# Exercise
Across all the records, filter for lines with the word "best" and copy them.
- Opening Delimiter -
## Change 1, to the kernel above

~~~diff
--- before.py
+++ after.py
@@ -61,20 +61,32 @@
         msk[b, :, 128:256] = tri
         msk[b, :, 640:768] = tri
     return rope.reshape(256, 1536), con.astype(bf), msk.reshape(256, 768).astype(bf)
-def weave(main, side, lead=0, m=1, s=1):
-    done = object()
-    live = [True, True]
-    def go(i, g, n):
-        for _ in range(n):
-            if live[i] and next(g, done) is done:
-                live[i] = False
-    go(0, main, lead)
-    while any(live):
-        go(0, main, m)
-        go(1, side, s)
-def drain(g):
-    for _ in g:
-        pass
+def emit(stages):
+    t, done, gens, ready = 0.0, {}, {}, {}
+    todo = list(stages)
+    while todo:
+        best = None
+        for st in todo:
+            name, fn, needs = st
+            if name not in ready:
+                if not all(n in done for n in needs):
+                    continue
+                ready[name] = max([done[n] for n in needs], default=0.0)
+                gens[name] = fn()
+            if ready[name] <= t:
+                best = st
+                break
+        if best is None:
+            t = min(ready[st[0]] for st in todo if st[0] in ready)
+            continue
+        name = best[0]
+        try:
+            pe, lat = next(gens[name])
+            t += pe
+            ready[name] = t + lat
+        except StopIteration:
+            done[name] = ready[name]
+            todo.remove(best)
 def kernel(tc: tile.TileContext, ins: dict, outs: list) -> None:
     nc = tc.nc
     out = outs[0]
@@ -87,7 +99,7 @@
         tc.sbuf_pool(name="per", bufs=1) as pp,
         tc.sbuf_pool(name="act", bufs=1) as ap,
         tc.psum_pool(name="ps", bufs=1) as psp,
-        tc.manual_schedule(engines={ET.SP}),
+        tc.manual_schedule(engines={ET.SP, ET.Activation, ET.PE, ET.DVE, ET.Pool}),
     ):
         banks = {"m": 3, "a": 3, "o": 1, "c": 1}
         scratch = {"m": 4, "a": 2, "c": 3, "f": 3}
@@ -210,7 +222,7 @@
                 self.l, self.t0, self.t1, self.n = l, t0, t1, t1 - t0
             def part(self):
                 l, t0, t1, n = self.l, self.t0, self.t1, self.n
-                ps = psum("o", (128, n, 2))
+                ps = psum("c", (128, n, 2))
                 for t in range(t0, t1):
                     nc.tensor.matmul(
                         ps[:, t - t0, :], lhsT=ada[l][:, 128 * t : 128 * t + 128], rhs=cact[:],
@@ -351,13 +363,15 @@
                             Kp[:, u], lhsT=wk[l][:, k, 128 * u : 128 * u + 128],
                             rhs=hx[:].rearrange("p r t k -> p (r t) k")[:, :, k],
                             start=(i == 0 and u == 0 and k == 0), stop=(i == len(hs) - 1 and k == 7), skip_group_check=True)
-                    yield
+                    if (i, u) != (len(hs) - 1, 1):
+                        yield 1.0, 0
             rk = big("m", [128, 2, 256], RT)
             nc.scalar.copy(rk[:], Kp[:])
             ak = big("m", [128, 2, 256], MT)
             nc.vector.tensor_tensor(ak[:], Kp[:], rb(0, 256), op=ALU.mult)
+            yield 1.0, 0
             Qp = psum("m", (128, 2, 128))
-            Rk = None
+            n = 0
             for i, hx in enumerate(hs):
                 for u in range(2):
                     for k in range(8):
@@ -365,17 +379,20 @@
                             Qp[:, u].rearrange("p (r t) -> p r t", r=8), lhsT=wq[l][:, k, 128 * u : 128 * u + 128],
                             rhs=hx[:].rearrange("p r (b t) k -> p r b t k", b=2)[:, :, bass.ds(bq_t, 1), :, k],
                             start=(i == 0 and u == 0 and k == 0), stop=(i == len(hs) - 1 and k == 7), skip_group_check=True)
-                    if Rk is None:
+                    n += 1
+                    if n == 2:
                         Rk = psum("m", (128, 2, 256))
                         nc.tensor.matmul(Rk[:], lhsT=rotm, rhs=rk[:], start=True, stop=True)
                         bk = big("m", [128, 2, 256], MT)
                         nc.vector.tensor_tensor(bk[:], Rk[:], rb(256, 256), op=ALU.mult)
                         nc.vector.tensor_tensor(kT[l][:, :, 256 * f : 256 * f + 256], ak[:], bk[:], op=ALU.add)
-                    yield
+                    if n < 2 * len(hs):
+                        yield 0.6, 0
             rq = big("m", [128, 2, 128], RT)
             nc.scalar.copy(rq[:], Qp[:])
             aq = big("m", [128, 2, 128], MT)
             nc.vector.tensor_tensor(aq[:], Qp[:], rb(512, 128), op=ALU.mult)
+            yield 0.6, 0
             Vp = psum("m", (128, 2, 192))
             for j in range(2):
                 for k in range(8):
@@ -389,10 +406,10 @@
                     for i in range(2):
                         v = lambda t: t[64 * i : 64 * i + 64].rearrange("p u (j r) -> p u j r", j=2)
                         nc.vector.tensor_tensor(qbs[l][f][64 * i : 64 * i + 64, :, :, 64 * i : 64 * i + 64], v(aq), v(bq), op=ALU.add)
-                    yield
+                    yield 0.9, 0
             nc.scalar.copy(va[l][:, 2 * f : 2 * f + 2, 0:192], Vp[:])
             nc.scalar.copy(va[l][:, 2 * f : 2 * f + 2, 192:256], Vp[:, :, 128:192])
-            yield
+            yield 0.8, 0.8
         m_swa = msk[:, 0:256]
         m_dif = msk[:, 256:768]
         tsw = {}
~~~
- Closing Delimiter -
- Opening Delimiter -
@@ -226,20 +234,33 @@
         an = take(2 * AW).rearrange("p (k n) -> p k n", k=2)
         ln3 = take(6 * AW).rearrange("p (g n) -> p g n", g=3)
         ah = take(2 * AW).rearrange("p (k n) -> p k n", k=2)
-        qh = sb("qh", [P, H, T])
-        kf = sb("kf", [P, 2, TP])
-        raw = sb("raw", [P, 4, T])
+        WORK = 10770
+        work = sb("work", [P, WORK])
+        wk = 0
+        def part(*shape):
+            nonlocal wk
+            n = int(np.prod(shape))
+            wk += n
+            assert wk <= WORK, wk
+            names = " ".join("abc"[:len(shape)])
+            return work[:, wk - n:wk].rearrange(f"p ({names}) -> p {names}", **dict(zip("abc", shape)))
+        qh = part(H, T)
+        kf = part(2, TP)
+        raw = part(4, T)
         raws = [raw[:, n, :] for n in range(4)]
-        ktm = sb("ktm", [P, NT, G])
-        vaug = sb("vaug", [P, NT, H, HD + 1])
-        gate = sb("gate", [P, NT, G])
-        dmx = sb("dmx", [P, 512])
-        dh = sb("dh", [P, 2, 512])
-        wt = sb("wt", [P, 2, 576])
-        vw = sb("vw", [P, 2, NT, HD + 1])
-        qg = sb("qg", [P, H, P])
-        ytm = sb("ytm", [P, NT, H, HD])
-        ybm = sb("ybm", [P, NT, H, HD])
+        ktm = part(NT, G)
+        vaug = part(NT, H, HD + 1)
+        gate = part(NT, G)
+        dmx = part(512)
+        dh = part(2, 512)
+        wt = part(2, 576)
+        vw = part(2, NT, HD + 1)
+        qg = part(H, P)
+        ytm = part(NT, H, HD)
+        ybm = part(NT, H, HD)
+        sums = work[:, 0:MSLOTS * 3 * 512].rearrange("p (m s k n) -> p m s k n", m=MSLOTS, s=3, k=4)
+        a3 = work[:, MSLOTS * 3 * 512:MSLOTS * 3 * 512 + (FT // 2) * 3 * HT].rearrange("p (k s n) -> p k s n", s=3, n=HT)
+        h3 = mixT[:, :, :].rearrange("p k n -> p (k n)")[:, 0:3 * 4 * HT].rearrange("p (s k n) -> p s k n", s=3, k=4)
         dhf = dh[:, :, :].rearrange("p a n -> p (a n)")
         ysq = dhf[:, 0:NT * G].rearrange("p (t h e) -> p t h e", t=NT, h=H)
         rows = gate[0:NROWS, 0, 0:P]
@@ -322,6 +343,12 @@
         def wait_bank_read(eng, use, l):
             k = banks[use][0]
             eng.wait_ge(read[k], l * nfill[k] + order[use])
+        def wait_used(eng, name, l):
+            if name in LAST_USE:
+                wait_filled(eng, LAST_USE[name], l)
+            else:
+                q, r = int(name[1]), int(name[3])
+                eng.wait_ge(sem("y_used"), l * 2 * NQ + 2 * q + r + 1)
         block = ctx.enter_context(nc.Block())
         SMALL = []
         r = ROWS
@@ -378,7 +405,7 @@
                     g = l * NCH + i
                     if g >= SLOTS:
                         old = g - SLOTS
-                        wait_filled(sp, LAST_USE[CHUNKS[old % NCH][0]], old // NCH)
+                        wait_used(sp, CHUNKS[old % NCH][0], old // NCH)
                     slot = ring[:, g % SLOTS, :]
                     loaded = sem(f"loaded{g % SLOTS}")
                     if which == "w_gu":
- Closing Delimiter -
- Opening Delimiter -
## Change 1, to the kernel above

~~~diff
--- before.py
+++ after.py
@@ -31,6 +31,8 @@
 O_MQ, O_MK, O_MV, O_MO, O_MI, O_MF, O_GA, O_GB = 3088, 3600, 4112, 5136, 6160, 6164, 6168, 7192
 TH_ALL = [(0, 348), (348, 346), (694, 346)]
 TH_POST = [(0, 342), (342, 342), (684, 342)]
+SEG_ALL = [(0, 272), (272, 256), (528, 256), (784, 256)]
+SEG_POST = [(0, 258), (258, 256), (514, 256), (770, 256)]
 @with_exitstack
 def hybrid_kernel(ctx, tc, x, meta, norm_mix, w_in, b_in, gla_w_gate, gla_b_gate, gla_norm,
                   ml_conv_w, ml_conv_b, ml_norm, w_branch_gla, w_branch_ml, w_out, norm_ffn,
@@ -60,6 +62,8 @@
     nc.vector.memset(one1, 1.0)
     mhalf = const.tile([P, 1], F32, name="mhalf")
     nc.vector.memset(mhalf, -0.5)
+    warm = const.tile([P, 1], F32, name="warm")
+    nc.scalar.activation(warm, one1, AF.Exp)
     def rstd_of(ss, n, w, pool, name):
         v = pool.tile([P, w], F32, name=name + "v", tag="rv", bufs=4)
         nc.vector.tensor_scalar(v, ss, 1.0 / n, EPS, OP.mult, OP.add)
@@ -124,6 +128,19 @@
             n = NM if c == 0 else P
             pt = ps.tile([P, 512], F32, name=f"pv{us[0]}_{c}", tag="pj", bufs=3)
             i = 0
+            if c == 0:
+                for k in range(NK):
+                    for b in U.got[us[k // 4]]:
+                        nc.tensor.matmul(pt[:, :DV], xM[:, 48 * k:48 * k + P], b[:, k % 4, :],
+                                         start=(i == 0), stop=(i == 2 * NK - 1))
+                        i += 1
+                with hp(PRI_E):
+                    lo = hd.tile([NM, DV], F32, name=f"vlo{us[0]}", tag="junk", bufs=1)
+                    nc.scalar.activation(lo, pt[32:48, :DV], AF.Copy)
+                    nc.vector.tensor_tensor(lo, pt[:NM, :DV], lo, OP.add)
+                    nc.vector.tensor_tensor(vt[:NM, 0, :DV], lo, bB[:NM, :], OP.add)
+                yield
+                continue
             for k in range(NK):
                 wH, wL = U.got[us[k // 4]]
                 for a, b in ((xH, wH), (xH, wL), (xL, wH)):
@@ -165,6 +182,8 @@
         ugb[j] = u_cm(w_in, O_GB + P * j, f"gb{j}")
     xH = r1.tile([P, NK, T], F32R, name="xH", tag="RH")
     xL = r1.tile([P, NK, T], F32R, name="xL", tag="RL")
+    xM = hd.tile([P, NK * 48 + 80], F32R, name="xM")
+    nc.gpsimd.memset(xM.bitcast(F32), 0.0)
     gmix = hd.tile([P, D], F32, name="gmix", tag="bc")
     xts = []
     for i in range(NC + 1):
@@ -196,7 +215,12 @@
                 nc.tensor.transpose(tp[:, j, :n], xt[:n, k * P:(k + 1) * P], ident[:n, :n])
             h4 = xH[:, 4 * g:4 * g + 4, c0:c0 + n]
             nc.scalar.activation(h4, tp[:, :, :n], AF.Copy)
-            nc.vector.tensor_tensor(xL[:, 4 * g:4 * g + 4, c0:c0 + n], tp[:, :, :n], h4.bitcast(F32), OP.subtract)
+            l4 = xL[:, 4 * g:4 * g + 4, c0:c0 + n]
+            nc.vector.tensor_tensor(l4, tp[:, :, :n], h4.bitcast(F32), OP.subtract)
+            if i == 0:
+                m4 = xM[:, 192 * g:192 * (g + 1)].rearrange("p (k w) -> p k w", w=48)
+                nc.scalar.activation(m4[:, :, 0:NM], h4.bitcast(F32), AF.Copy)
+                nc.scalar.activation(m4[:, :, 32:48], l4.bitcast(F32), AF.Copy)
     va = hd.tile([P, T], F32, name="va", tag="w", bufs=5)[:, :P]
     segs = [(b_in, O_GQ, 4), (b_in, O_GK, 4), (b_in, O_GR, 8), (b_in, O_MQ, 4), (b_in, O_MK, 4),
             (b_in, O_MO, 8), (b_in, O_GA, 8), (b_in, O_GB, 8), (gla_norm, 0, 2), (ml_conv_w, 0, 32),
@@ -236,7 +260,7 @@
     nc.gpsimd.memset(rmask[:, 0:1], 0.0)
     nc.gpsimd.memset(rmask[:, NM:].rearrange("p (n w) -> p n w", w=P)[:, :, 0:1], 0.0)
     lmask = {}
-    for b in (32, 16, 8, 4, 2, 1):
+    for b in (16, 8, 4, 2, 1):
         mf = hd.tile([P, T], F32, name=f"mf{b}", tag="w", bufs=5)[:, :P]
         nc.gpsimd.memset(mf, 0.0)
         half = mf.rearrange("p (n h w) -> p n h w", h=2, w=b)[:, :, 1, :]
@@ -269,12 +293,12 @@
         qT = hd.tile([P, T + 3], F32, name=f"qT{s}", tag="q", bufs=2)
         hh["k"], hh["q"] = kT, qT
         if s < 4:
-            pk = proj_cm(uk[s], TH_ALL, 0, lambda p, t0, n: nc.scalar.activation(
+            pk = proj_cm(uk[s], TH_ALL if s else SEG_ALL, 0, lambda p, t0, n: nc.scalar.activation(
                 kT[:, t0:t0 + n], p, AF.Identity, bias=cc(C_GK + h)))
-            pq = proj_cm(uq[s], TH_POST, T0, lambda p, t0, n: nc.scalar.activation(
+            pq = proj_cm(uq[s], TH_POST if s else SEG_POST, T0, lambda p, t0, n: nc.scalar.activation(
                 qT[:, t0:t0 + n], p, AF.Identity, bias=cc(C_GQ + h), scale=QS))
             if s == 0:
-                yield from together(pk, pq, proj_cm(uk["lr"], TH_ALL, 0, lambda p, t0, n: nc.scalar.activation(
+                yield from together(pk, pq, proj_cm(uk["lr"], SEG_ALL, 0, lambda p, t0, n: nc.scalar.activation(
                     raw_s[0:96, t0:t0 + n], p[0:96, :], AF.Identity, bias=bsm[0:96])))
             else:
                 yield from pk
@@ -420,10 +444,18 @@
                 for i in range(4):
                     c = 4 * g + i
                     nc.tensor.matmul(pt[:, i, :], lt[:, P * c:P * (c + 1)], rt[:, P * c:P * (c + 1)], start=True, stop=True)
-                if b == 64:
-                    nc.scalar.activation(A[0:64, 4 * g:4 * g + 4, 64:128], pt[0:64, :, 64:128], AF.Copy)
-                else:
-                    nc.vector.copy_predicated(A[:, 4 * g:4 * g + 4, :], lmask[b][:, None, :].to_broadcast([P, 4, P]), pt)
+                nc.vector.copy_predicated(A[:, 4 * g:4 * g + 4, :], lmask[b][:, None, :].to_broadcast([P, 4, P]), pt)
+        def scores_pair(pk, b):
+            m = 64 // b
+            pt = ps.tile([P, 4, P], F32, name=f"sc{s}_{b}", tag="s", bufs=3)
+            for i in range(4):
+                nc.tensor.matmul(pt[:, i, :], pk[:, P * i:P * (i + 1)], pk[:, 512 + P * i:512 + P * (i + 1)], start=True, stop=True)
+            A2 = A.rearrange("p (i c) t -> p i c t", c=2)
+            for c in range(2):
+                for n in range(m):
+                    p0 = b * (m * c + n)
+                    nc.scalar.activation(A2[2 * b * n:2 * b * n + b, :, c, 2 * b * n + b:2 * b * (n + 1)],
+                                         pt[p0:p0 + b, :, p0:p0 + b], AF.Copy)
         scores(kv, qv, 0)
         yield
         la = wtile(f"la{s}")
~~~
- Closing Delimiter -
# Exercise result
+        best = None
+                best = st
+        if best is None:
+        name = best[0]
+            todo.remove(best)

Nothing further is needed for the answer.